▶ [EXERCISE DETAILS] Go through the data and say how many lines include the string "result"; return only the figure.

▶ [RECORD EXTRACTS]
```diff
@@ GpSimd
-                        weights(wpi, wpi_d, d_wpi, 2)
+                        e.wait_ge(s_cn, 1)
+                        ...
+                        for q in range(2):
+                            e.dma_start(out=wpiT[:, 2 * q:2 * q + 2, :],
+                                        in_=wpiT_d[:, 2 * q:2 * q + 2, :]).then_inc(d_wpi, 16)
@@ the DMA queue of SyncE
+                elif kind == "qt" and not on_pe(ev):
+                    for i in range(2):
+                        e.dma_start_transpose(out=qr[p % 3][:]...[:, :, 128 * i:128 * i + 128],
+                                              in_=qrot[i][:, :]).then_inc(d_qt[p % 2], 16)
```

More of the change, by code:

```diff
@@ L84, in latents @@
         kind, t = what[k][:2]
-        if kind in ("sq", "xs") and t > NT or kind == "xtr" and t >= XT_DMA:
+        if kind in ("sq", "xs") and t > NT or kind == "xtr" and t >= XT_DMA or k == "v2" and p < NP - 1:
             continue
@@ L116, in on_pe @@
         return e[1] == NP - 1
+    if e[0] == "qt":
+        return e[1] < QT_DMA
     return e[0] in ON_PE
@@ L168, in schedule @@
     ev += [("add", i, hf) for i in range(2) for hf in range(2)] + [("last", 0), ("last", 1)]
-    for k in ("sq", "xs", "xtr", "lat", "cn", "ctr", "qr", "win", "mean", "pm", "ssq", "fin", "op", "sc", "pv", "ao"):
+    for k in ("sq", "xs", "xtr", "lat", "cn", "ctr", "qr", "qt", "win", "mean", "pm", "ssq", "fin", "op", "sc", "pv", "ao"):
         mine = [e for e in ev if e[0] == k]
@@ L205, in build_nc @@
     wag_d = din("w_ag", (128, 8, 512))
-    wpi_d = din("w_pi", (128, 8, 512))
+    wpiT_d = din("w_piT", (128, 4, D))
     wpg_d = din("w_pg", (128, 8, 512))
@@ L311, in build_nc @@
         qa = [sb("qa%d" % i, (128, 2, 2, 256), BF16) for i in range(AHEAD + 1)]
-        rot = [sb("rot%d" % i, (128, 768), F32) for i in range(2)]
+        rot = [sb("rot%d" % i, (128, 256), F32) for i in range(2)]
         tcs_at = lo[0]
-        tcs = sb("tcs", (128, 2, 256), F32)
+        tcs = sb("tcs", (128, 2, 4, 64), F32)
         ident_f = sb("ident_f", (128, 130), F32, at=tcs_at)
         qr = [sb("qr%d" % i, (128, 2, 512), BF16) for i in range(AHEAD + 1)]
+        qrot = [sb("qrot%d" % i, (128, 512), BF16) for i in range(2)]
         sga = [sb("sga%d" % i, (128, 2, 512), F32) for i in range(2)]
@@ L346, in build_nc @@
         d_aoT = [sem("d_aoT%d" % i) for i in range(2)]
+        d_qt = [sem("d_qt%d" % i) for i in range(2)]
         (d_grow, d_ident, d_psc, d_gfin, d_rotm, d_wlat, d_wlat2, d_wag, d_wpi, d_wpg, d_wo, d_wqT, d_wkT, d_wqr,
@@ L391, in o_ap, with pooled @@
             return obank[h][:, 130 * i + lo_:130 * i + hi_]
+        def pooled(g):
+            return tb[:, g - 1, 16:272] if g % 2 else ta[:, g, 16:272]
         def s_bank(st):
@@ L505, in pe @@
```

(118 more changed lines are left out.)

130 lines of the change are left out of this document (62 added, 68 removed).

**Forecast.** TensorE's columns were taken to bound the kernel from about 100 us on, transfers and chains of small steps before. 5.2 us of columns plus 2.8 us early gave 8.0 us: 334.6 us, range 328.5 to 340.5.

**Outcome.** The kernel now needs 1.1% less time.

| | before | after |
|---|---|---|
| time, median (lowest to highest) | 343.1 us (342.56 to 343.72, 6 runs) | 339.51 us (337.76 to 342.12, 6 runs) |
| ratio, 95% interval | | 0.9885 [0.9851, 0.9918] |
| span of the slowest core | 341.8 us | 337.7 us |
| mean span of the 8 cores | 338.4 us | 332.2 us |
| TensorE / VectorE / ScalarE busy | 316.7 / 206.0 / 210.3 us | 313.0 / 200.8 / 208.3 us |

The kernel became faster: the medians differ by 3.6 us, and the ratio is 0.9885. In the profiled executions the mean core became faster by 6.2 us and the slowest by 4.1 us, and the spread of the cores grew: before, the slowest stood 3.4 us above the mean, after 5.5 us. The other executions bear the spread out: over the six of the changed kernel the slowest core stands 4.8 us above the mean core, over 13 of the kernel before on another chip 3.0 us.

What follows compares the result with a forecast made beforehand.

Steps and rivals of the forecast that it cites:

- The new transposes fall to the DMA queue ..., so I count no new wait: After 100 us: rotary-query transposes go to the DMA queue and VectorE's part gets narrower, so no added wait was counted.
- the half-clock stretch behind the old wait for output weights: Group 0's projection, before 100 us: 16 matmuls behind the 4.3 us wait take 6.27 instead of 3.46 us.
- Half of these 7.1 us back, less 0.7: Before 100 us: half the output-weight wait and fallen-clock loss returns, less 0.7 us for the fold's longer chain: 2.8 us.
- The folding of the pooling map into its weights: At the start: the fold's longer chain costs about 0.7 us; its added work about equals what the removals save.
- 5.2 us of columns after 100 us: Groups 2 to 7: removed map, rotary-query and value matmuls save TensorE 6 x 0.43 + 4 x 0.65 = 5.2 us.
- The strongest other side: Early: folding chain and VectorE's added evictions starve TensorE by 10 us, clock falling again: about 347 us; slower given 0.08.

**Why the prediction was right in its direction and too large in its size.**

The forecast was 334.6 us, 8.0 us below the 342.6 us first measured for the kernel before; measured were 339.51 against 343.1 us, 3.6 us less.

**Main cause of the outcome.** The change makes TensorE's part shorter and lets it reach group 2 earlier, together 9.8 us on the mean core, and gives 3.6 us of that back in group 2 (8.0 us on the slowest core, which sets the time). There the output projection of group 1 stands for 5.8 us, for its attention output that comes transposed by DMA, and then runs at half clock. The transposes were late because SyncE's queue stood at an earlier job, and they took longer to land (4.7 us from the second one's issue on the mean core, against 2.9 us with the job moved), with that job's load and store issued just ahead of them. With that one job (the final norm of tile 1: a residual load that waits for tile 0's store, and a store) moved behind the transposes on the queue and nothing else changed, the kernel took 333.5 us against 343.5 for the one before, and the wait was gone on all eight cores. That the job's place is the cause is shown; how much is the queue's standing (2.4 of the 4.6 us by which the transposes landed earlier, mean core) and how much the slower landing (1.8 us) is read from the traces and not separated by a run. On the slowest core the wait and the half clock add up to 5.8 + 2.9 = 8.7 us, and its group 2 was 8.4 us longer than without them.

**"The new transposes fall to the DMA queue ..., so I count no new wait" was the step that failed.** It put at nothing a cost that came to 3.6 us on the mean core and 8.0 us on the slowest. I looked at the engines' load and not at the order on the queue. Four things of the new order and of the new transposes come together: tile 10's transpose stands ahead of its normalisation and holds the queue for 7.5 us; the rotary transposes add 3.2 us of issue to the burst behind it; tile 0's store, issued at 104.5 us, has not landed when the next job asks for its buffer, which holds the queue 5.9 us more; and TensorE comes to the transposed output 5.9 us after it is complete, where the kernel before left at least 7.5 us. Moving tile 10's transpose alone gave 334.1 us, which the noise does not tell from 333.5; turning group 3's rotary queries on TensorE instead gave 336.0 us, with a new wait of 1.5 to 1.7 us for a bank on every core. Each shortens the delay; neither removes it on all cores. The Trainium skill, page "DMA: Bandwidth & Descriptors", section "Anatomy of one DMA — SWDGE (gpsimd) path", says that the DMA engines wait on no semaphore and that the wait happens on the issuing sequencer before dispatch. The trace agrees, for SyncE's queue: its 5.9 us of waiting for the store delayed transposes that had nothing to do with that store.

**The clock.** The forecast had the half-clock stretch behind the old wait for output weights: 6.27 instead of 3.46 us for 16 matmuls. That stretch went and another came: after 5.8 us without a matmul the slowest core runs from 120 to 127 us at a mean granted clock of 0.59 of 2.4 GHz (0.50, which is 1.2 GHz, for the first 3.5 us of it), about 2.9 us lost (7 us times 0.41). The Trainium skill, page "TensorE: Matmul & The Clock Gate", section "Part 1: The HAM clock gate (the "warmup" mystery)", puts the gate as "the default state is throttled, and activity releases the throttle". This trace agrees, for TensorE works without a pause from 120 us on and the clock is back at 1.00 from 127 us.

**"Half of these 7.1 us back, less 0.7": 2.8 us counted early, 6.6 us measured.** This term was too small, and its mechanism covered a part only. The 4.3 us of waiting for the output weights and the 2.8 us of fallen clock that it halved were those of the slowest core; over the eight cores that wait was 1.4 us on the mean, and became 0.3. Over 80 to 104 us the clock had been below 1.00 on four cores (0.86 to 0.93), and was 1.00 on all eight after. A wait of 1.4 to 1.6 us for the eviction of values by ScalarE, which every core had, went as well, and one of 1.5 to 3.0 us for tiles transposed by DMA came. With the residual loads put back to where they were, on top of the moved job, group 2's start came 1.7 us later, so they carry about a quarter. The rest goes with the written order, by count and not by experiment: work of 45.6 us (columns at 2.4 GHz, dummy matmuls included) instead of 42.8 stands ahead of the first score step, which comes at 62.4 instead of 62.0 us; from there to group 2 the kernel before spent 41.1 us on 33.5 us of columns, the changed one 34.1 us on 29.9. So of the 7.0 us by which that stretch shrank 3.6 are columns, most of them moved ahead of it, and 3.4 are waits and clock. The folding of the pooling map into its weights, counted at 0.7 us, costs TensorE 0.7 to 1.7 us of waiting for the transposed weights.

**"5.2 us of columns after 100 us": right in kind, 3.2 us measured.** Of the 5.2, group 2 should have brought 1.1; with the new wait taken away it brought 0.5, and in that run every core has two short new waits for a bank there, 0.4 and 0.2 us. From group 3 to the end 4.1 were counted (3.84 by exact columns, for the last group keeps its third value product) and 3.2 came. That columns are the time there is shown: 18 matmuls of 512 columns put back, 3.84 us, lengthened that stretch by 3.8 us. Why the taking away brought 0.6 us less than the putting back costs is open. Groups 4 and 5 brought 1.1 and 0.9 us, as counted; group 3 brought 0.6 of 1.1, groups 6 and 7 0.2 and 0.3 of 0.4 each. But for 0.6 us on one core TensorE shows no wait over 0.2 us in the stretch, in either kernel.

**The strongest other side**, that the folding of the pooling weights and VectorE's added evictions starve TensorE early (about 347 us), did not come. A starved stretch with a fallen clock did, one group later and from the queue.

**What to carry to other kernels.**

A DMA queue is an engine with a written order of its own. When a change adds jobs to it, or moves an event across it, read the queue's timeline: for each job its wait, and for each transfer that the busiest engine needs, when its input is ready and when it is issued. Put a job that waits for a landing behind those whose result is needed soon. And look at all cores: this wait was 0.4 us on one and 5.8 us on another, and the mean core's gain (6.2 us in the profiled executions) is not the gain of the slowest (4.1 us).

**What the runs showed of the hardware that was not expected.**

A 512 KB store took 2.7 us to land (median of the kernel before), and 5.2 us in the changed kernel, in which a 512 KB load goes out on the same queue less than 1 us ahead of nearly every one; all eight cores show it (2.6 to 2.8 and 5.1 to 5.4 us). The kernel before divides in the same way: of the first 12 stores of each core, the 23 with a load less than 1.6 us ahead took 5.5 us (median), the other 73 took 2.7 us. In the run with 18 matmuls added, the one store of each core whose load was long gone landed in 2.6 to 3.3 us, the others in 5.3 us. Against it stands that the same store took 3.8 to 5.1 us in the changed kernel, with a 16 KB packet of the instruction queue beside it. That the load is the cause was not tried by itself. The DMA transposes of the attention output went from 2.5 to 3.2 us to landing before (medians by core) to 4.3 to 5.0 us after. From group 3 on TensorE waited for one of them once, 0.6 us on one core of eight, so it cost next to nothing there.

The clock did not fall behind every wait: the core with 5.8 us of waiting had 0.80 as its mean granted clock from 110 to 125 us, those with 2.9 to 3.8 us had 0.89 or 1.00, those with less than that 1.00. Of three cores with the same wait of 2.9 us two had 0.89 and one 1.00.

▶ [ANSWER AREA] 2